[Items listed in a dataset]
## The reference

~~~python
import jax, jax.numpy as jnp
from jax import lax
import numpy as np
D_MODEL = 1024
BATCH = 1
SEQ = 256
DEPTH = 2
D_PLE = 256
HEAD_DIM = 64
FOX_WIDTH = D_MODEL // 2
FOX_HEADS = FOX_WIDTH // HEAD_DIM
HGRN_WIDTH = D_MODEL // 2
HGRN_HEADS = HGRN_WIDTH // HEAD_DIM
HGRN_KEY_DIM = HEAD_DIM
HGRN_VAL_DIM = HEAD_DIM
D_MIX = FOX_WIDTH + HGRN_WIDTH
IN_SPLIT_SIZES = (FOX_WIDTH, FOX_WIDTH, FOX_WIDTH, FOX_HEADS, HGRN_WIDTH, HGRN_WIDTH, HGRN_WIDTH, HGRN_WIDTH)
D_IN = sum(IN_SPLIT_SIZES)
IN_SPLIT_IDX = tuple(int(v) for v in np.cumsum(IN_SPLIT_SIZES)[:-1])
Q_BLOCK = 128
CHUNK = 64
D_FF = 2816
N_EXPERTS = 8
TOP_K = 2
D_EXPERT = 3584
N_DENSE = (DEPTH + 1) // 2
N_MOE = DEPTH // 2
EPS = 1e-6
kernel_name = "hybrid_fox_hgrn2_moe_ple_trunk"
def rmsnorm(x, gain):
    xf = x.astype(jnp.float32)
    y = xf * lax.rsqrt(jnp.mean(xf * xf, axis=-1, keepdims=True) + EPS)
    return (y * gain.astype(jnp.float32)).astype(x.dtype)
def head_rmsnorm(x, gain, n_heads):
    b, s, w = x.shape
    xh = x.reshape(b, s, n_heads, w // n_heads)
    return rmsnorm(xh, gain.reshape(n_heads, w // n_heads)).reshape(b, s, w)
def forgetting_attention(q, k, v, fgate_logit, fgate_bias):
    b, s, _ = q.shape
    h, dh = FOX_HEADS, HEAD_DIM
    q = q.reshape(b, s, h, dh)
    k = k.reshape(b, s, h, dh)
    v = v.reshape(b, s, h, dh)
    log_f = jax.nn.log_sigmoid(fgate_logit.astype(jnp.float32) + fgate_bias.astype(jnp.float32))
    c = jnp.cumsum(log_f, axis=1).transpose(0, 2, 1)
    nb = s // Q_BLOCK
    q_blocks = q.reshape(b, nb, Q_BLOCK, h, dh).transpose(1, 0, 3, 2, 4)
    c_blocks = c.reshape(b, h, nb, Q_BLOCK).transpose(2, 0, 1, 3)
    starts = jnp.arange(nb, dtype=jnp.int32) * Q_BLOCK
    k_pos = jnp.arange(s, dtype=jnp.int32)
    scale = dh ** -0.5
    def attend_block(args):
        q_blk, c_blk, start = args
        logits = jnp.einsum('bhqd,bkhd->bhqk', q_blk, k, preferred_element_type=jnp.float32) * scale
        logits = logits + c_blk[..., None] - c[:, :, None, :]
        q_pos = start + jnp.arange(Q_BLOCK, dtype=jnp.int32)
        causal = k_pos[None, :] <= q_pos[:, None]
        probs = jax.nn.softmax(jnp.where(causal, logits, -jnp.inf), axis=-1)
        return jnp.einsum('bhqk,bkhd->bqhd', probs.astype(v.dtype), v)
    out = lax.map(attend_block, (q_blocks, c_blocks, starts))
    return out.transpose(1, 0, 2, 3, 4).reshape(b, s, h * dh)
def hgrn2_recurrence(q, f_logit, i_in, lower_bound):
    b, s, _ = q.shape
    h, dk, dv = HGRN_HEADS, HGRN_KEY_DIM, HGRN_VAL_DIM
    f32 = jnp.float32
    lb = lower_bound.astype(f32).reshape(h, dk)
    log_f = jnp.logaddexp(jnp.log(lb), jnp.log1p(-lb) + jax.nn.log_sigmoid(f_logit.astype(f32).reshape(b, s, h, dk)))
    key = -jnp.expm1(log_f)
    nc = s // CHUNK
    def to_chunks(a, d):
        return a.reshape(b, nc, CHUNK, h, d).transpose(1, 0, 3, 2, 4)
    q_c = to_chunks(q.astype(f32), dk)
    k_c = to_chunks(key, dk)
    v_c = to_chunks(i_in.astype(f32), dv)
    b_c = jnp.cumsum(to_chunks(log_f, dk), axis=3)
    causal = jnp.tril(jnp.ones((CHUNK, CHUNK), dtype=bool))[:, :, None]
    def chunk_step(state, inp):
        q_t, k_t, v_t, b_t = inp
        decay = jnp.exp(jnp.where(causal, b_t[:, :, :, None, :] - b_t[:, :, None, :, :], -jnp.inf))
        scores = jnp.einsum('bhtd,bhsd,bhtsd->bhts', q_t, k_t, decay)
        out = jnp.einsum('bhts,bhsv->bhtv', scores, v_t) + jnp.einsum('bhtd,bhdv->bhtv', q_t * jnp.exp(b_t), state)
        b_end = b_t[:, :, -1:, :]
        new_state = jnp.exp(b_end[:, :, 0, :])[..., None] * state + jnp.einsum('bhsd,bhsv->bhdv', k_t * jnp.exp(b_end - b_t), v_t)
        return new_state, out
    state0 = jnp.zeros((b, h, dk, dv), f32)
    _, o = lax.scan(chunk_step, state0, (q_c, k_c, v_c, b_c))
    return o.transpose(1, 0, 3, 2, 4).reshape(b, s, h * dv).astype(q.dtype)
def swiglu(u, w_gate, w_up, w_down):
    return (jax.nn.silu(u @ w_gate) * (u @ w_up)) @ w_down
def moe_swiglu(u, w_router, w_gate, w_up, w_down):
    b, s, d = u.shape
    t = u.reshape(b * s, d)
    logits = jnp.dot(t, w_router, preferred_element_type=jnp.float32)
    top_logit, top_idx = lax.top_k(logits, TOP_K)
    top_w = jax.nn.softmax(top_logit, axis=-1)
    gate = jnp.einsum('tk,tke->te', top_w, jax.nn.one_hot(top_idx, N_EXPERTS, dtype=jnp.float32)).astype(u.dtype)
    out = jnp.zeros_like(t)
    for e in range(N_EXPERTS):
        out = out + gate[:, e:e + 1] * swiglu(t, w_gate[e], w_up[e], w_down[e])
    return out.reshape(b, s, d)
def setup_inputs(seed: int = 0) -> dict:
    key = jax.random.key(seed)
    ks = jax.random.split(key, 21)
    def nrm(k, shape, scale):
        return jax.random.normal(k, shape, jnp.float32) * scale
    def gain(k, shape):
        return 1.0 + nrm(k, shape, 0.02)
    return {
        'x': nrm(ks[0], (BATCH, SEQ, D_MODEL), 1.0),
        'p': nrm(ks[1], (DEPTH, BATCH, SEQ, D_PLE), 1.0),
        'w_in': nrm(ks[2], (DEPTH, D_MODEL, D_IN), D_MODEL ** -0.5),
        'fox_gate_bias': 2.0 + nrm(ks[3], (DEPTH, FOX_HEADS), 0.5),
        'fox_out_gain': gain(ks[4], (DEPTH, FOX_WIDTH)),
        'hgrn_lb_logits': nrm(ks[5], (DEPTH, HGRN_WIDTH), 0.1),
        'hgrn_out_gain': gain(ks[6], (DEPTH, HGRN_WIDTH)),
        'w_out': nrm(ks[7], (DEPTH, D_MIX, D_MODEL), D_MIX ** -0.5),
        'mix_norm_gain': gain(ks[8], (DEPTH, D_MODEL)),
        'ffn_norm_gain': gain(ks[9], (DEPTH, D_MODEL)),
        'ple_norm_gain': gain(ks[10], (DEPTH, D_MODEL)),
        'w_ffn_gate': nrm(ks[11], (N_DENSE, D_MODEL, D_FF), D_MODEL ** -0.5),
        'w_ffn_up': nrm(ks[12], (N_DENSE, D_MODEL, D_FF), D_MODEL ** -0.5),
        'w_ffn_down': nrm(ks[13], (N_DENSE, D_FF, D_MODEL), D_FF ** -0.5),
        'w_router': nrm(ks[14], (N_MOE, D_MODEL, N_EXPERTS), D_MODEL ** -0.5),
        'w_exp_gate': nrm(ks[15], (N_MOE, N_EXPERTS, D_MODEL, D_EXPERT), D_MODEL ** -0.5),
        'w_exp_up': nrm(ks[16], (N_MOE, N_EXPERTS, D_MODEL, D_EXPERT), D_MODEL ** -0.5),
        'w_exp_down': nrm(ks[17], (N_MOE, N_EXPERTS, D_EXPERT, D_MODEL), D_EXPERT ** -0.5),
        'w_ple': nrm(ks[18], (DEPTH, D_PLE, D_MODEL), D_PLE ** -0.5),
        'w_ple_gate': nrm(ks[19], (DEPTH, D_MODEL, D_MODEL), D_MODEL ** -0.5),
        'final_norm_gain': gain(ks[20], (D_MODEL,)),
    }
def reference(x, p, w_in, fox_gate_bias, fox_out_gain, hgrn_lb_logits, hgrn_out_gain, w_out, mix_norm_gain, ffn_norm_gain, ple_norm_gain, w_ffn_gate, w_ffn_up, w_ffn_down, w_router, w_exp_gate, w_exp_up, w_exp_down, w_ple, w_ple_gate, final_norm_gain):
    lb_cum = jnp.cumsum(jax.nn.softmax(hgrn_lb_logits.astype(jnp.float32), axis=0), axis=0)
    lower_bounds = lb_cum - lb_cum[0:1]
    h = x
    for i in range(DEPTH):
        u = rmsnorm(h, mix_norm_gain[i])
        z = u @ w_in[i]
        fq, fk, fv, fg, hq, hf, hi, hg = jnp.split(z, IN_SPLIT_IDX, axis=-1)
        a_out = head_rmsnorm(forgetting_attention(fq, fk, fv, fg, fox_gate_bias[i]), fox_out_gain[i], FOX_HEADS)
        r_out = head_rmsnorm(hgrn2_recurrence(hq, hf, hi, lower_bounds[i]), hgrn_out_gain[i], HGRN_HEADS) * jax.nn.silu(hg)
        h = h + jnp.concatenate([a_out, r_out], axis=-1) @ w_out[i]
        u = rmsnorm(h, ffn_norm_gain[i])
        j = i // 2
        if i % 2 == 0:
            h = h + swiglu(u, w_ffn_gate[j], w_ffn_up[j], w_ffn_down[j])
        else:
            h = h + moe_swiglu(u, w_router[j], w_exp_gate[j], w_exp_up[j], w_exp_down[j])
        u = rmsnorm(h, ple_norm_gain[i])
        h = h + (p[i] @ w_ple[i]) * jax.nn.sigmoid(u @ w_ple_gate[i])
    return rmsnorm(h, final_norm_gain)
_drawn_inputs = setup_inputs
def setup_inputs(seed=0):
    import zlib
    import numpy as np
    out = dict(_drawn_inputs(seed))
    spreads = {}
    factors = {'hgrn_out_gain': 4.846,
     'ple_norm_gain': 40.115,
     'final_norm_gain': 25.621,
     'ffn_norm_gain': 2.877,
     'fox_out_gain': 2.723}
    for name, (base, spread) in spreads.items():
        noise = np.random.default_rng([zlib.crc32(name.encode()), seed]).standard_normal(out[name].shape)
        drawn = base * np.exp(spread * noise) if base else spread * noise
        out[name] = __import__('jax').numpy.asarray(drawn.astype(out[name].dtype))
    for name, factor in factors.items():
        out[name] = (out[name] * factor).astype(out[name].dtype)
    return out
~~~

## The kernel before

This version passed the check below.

> TASK BRIEF
Say how many lines in the records hold the string "softmax", and say nothing else.

> FINISHED TASK
3